WHAT THIS TASK INVOLVES — Could you write out, word for word, only the lines from the one containing "2, GLA_RANK, GLA_HEADS" through the last line of the data below?

Records contained in a dataset —
:::::

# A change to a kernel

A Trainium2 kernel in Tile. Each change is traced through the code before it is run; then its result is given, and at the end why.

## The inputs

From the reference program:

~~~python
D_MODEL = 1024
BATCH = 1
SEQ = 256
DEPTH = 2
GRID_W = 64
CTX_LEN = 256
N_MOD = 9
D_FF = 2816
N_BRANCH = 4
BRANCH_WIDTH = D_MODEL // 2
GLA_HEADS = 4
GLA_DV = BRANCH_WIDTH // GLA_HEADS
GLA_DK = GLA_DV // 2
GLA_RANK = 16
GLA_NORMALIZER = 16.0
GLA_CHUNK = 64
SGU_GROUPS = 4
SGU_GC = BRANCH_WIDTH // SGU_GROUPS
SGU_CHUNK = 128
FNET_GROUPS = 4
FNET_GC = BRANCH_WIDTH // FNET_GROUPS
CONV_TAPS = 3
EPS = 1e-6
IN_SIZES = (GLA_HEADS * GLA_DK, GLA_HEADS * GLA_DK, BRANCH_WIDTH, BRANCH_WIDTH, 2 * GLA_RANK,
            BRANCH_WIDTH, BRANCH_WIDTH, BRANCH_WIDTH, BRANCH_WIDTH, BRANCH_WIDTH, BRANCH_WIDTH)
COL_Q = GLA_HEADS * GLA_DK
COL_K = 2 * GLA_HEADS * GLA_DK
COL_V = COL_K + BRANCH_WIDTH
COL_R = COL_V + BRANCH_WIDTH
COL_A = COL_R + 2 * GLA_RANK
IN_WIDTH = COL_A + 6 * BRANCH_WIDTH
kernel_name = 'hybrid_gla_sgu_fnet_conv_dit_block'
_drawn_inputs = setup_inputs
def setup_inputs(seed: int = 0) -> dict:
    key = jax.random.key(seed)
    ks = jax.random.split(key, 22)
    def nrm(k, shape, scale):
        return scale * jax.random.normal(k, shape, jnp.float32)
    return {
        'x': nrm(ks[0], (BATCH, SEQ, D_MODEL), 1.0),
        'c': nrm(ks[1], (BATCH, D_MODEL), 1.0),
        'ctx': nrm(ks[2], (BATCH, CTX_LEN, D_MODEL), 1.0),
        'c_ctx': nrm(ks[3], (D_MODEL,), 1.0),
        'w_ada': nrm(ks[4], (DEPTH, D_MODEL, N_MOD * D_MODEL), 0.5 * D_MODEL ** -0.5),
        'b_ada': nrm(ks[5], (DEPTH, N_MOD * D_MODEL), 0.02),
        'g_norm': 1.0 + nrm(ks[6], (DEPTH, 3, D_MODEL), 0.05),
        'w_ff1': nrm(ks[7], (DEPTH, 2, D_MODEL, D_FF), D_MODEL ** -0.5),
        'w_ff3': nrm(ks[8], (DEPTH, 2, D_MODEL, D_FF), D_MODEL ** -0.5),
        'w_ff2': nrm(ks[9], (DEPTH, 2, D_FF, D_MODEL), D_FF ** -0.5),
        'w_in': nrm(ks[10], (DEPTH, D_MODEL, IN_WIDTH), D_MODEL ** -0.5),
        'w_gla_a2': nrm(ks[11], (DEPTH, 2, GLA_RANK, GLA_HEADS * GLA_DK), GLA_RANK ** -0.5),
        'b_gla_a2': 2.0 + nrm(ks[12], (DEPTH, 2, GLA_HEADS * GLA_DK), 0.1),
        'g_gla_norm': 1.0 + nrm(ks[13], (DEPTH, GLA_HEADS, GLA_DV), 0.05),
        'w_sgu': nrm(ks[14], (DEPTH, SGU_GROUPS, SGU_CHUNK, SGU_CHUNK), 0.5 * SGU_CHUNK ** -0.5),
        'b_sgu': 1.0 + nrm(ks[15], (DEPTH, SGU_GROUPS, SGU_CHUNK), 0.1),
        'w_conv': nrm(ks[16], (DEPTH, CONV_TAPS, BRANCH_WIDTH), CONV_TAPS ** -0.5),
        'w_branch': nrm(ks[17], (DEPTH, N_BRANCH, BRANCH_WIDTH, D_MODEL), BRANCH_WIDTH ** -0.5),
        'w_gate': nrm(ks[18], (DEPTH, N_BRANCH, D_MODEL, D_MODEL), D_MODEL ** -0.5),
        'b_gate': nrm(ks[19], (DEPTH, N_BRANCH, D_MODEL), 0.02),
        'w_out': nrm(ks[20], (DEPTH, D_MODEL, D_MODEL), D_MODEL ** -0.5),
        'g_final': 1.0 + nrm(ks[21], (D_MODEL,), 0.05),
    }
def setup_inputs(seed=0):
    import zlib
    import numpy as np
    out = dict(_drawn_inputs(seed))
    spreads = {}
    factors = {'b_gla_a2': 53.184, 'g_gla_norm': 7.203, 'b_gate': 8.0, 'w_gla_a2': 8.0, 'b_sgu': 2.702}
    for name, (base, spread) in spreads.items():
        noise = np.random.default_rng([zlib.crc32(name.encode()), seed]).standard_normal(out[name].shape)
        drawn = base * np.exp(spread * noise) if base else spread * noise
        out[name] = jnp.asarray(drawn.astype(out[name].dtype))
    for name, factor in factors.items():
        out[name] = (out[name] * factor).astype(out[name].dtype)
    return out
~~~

:::::

RESULT —
        'w_gla_a2': nrm(ks[11], (DEPTH, 2, GLA_RANK, GLA_HEADS * GLA_DK), GLA_RANK ** -0.5),
        'b_gla_a2': 2.0 + nrm(ks[12], (DEPTH, 2, GLA_HEADS * GLA_DK), 0.1),
        'g_gla_norm': 1.0 + nrm(ks[13], (DEPTH, GLA_HEADS, GLA_DV), 0.05),
        'w_sgu': nrm(ks[14], (DEPTH, SGU_GROUPS, SGU_CHUNK, SGU_CHUNK), 0.5 * SGU_CHUNK ** -0.5),
        'b_sgu': 1.0 + nrm(ks[15], (DEPTH, SGU_GROUPS, SGU_CHUNK), 0.1),
        'w_conv': nrm(ks[16], (DEPTH, CONV_TAPS, BRANCH_WIDTH), CONV_TAPS ** -0.5),
        'w_branch': nrm(ks[17], (DEPTH, N_BRANCH, BRANCH_WIDTH, D_MODEL), BRANCH_WIDTH ** -0.5),
        'w_gate': nrm(ks[18], (DEPTH, N_BRANCH, D_MODEL, D_MODEL), D_MODEL ** -0.5),
        'b_gate': nrm(ks[19], (DEPTH, N_BRANCH, D_MODEL), 0.02),
        'w_out': nrm(ks[20], (DEPTH, D_MODEL, D_MODEL), D_MODEL ** -0.5),
        'g_final': 1.0 + nrm(ks[21], (D_MODEL,), 0.05),
    }
def setup_inputs(seed=0):
    import zlib
    import numpy as np
    out = dict(_drawn_inputs(seed))
    spreads = {}
    factors = {'b_gla_a2': 53.184, 'g_gla_norm': 7.203, 'b_gate': 8.0, 'w_gla_a2': 8.0, 'b_sgu': 2.702}
    for name, (base, spread) in spreads.items():
        noise = np.random.default_rng([zlib.crc32(name.encode()), seed]).standard_normal(out[name].shape)
        drawn = base * np.exp(spread * noise) if base else spread * noise
        out[name] = jnp.asarray(drawn.astype(out[name].dtype))
    for name, factor in factors.items():
        out[name] = (out[name] * factor).astype(out[name].dtype)
    return out
~~~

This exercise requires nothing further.